• MATERIAL FOR THIS EXERCISE
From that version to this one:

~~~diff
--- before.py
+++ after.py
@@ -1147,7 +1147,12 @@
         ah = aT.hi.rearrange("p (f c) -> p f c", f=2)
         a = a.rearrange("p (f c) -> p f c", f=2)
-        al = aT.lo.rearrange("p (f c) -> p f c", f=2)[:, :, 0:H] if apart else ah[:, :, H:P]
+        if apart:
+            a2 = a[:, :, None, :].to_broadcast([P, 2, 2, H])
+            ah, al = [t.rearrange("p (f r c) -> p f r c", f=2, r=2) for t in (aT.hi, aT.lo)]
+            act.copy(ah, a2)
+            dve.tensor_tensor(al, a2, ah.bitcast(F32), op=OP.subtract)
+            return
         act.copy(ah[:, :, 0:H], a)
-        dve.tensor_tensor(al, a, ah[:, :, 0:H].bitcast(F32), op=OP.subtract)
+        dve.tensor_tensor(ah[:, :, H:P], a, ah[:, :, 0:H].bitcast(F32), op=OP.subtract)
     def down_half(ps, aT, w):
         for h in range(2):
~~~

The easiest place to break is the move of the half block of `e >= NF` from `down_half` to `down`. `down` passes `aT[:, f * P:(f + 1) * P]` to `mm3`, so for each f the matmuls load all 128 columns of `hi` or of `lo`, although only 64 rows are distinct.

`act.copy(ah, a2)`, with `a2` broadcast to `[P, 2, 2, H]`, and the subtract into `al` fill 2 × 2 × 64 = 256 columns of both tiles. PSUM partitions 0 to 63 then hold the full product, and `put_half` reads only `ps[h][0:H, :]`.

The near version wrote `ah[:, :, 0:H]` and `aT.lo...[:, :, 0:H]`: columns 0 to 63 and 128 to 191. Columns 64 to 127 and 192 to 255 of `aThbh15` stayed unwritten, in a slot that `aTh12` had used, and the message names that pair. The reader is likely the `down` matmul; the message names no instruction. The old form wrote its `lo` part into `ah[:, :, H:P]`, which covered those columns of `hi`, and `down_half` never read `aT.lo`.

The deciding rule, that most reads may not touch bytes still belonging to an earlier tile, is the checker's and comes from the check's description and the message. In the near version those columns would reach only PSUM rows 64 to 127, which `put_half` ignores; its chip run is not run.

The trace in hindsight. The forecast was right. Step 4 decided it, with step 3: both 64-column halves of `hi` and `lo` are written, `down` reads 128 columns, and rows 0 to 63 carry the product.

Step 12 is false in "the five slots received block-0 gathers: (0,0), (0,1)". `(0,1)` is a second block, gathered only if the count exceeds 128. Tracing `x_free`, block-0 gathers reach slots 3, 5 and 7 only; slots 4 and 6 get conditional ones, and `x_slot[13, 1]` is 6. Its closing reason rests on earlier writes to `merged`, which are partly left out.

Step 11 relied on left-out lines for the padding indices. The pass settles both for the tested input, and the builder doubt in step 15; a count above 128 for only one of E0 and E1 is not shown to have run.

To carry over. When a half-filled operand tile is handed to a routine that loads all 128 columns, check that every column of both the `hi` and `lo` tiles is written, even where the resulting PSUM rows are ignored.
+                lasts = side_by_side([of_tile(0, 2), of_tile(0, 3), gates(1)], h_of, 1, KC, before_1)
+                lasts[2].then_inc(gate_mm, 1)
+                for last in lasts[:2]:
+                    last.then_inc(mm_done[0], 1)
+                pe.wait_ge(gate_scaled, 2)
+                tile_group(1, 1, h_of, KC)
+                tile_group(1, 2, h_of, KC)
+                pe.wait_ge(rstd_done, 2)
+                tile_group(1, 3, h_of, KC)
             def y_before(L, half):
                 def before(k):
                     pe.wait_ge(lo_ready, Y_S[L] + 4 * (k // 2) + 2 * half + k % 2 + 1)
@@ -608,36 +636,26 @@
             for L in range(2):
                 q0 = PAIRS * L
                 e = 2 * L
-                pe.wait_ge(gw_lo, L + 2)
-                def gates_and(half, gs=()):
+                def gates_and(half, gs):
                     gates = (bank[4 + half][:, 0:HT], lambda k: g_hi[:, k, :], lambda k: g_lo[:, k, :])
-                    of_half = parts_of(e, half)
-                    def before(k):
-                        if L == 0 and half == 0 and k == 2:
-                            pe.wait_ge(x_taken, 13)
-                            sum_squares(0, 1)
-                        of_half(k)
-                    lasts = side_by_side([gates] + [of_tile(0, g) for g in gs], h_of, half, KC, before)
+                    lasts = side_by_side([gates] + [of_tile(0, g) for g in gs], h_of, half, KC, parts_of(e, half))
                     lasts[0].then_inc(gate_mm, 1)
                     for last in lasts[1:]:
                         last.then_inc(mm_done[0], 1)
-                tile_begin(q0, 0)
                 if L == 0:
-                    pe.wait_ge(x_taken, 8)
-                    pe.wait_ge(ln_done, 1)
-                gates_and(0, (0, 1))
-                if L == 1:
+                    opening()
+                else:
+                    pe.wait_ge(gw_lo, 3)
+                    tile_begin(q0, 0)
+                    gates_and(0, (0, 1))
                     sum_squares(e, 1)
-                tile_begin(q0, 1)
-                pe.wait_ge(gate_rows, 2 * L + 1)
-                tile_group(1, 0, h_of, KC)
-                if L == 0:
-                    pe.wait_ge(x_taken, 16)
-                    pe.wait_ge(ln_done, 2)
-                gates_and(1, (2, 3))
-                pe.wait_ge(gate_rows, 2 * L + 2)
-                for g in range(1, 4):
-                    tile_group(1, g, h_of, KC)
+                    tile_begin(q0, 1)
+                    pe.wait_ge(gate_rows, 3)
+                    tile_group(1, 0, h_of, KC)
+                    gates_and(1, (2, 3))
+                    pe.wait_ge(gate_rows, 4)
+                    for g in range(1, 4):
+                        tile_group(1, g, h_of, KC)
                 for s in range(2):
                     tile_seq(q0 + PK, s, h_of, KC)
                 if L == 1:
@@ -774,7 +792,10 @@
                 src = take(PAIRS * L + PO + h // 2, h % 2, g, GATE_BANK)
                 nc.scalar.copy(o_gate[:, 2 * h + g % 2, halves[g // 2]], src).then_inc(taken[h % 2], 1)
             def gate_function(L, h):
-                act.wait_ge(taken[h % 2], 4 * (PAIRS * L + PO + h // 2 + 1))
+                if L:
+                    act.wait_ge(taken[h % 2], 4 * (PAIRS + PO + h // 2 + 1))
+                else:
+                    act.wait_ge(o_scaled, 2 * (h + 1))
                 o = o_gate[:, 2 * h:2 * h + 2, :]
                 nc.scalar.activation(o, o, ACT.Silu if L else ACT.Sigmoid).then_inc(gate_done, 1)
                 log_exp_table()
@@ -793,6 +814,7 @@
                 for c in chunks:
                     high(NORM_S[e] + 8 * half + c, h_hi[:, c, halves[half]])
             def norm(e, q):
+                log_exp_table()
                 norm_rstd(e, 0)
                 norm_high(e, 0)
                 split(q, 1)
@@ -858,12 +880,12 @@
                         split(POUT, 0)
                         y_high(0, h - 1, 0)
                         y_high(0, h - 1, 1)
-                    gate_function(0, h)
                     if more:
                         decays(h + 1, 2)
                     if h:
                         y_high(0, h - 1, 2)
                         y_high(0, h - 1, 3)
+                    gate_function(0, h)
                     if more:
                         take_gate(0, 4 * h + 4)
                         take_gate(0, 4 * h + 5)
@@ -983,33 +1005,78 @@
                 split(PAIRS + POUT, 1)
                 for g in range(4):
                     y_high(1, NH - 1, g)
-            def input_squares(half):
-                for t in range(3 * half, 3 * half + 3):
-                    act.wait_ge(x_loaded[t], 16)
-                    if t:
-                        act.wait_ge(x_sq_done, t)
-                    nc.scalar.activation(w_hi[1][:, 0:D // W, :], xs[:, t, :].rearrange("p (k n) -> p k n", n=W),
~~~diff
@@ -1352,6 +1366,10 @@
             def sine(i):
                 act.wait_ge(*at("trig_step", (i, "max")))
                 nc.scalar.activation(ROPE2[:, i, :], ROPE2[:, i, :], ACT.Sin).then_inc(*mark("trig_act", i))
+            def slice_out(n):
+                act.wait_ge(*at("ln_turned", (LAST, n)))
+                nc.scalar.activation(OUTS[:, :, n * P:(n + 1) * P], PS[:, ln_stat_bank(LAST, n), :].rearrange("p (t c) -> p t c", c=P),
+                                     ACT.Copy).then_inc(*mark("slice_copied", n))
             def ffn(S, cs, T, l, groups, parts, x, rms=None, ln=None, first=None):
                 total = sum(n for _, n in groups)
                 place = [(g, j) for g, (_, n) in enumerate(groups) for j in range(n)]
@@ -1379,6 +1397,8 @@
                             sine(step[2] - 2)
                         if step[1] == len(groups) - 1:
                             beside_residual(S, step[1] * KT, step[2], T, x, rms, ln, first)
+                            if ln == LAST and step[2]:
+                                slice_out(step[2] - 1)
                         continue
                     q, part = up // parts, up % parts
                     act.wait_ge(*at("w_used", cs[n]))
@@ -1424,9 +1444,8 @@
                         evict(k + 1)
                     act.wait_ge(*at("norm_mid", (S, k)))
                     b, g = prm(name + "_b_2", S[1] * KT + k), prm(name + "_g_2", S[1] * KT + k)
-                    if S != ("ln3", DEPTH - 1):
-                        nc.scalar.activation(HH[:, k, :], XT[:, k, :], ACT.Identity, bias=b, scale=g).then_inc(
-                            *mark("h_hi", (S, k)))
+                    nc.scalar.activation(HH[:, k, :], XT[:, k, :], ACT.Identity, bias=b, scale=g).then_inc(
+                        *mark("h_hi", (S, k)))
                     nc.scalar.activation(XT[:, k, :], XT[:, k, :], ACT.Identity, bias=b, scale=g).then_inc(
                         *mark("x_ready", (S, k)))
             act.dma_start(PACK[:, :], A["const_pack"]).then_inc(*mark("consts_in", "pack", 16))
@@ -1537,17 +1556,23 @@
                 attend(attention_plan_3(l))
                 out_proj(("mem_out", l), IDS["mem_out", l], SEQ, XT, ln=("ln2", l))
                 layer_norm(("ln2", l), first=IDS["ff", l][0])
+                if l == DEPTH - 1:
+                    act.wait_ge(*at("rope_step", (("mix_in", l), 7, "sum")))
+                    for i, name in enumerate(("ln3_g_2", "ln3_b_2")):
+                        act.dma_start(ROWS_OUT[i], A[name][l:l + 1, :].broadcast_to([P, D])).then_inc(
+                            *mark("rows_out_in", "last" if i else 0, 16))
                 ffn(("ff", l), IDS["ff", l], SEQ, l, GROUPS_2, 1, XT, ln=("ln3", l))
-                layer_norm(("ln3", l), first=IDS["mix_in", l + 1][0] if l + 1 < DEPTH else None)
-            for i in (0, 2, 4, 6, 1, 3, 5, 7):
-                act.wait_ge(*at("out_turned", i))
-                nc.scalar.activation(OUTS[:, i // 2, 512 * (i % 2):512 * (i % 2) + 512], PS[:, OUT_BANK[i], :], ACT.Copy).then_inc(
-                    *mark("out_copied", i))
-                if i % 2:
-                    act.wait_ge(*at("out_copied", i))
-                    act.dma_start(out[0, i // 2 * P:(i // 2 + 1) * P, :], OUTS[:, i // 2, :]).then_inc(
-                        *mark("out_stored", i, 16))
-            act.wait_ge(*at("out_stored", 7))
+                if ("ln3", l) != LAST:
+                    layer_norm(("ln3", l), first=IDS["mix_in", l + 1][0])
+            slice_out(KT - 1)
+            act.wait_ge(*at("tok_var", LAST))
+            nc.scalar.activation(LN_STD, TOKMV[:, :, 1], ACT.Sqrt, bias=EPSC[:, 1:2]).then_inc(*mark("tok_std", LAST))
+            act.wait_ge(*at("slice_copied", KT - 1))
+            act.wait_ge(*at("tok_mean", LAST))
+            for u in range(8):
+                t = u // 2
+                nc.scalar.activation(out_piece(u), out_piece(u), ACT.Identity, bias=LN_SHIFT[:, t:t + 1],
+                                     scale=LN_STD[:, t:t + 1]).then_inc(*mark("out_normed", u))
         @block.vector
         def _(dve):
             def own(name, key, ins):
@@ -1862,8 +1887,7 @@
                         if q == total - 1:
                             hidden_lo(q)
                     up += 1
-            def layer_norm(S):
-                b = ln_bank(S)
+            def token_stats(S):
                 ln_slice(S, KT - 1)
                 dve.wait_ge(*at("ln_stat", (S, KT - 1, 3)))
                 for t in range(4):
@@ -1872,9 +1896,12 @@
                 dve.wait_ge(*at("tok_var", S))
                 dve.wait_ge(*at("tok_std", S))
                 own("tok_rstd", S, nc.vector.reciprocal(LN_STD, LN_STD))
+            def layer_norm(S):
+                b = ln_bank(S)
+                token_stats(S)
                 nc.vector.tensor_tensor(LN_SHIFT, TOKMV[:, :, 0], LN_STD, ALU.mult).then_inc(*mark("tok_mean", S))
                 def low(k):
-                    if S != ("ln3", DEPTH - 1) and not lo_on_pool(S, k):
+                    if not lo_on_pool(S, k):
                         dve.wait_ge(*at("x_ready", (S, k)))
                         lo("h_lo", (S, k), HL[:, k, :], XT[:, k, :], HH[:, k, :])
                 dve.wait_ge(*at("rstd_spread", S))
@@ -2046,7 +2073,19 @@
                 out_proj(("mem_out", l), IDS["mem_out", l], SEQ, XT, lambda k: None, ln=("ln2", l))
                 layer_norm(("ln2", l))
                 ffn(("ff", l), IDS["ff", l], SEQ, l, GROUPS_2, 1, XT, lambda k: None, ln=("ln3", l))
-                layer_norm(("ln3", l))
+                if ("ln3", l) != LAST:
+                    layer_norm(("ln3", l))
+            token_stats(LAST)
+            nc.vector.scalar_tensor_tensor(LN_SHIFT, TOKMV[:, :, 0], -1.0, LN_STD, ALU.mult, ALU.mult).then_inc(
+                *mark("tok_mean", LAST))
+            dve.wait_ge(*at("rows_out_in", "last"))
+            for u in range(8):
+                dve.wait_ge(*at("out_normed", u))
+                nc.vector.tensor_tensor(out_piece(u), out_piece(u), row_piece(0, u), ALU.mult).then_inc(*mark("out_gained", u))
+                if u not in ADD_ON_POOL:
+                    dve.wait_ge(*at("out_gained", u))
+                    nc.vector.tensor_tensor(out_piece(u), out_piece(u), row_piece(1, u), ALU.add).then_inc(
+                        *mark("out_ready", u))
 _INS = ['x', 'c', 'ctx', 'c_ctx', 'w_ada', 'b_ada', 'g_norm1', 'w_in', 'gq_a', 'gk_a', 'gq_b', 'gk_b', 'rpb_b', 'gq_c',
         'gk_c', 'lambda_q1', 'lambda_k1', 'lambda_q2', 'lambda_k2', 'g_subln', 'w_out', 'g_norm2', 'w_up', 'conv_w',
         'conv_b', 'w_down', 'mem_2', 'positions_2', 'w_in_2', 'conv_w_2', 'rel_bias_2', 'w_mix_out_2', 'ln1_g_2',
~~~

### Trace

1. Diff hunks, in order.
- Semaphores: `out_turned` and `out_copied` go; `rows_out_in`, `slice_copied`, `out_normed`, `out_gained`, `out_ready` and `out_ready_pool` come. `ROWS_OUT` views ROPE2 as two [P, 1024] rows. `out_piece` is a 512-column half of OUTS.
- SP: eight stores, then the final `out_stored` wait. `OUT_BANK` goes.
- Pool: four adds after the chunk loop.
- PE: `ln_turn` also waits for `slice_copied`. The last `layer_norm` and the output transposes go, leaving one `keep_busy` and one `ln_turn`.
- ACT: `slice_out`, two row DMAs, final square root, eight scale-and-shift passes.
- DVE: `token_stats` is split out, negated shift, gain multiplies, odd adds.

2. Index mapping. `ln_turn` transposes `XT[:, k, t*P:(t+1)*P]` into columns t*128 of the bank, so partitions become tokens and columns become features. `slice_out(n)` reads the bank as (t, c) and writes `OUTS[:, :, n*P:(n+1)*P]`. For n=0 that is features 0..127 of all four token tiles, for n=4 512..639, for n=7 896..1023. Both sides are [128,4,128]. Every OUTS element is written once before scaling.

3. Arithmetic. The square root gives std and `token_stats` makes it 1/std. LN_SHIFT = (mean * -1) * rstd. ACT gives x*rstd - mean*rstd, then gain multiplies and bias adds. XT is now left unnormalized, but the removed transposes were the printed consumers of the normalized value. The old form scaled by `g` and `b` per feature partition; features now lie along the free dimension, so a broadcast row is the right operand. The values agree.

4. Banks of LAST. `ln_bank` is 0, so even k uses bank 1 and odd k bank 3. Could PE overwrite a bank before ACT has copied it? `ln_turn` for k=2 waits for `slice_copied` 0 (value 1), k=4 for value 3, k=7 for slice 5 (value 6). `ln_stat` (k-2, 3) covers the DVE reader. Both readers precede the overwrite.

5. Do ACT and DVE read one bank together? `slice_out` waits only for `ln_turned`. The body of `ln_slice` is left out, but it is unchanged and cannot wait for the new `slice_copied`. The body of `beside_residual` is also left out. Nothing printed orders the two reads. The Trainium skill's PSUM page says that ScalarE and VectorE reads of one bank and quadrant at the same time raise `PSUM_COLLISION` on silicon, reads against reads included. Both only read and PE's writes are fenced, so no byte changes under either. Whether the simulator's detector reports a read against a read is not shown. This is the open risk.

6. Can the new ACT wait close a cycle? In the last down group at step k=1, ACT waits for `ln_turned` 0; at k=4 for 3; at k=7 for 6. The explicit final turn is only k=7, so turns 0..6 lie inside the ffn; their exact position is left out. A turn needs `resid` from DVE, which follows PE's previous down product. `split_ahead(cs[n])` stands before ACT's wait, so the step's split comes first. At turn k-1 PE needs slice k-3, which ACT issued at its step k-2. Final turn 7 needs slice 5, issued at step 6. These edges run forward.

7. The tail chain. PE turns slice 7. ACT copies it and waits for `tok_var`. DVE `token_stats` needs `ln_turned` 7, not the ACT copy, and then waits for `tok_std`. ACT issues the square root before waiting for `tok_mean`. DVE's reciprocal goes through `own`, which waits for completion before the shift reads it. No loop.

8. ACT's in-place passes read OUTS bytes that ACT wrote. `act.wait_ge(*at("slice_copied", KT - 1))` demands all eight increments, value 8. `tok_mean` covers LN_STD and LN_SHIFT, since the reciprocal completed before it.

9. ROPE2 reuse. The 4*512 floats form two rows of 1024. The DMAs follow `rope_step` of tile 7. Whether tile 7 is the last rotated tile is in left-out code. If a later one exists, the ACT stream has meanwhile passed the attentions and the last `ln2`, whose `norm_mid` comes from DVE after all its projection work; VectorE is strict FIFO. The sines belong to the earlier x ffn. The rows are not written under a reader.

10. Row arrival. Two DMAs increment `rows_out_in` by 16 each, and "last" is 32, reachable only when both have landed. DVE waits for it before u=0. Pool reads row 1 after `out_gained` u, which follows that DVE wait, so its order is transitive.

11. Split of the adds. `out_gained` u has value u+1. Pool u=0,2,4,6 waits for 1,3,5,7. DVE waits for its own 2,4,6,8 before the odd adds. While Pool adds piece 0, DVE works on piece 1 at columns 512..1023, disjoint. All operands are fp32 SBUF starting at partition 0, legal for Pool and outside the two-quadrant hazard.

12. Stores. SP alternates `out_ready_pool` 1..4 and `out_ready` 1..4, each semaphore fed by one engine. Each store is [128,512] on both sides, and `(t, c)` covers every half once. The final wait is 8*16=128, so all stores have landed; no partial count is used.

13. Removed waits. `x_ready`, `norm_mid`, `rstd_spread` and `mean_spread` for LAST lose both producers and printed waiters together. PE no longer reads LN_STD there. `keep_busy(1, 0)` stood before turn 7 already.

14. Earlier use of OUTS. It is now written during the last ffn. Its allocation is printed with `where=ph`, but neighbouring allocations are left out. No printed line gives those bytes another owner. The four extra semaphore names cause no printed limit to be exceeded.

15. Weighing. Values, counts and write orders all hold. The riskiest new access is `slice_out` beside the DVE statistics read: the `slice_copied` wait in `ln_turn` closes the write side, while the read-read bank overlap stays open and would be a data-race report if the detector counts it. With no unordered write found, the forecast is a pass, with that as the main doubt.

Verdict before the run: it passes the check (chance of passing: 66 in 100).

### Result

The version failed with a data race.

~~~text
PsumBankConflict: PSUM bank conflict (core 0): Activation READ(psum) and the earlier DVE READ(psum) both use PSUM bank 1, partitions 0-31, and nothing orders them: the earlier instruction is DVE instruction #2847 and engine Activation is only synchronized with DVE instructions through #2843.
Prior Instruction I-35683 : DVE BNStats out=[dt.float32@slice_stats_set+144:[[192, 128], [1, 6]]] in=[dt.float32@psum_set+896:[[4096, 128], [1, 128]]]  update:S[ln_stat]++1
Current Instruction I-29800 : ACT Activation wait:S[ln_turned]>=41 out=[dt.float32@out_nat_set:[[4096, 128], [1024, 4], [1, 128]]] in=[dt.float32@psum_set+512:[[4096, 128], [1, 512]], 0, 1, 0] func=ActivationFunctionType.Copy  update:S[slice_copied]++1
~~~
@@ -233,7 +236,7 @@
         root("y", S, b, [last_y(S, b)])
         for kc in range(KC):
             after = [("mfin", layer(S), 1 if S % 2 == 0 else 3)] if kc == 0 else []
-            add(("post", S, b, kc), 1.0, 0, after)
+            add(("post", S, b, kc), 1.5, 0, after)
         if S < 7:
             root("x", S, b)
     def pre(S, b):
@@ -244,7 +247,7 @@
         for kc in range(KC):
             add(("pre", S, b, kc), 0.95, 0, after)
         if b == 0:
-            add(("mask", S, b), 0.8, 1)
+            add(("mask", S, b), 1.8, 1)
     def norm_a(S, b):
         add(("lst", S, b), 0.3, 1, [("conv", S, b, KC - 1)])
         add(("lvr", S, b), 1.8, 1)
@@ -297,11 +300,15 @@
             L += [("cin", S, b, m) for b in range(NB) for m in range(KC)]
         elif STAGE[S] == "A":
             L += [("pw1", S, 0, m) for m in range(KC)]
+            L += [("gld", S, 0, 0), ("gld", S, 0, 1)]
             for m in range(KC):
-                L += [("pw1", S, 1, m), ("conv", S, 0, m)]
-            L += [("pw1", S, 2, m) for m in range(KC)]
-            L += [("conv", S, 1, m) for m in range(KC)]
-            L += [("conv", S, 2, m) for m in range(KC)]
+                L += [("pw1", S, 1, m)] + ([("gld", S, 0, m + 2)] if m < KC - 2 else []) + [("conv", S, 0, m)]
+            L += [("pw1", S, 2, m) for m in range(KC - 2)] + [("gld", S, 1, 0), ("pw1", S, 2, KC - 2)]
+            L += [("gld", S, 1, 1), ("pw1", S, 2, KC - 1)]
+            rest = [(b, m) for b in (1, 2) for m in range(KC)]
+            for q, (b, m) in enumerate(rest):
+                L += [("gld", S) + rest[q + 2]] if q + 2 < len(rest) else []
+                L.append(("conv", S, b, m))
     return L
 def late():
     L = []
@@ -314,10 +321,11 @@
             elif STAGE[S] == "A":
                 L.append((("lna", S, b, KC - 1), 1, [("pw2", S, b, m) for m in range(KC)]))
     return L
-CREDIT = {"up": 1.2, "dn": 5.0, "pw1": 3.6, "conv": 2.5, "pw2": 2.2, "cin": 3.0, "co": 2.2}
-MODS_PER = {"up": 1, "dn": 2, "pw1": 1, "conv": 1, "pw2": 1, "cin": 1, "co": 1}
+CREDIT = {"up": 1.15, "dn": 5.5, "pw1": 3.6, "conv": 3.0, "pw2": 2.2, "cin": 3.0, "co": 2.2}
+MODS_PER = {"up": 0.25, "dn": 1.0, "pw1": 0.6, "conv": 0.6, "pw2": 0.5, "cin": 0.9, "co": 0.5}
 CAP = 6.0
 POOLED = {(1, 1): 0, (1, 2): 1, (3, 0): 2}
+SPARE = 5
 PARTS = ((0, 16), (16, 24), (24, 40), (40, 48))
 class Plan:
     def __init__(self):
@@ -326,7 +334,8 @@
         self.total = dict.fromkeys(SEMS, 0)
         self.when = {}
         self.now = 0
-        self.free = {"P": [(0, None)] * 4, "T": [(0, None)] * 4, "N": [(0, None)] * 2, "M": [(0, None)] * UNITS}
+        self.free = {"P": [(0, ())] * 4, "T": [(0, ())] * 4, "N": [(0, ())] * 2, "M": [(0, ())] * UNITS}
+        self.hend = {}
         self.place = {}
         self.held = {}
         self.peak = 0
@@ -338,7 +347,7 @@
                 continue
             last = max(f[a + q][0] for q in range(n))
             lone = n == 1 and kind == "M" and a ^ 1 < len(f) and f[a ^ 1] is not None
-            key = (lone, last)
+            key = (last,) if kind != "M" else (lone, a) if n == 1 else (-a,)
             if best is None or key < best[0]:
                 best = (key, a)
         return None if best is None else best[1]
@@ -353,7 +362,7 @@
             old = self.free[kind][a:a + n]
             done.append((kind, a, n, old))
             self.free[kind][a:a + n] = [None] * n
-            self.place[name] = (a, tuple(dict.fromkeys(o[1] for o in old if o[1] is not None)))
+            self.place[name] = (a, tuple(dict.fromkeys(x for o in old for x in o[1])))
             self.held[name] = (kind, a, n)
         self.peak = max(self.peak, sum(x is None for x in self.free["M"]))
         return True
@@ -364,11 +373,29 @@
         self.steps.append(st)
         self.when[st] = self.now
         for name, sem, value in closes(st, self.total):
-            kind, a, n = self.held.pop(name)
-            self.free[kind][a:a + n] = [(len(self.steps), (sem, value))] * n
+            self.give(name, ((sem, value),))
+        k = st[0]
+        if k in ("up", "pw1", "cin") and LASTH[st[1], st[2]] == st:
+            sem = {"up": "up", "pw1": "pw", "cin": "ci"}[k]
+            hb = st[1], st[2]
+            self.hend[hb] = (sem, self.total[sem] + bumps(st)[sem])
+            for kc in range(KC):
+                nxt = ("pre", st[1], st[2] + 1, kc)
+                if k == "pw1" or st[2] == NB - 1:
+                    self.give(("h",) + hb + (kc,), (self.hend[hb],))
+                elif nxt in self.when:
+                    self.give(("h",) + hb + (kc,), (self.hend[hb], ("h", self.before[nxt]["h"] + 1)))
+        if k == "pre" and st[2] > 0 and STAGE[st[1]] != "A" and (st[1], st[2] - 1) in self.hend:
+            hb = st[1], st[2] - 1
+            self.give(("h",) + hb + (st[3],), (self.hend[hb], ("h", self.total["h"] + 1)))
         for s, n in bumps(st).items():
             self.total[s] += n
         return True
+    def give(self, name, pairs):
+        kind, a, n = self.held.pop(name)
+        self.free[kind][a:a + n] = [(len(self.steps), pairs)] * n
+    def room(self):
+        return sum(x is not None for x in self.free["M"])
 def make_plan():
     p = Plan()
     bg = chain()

• WORK REQUIRED
Copy out the range of lines above starting at the line with "- SP: eight" and ending at the line with "also waits for", exactly and including both.

• WRITTEN RESPONSE
- SP: eight stores, then the final `out_stored` wait. `OUT_BANK` goes.
- Pool: four adds after the chunk loop.
- PE: `ln_turn` also waits for `slice_copied`. The last `layer_norm` and the output transposes go, leaving one `keep_busy` and one `ln_turn`.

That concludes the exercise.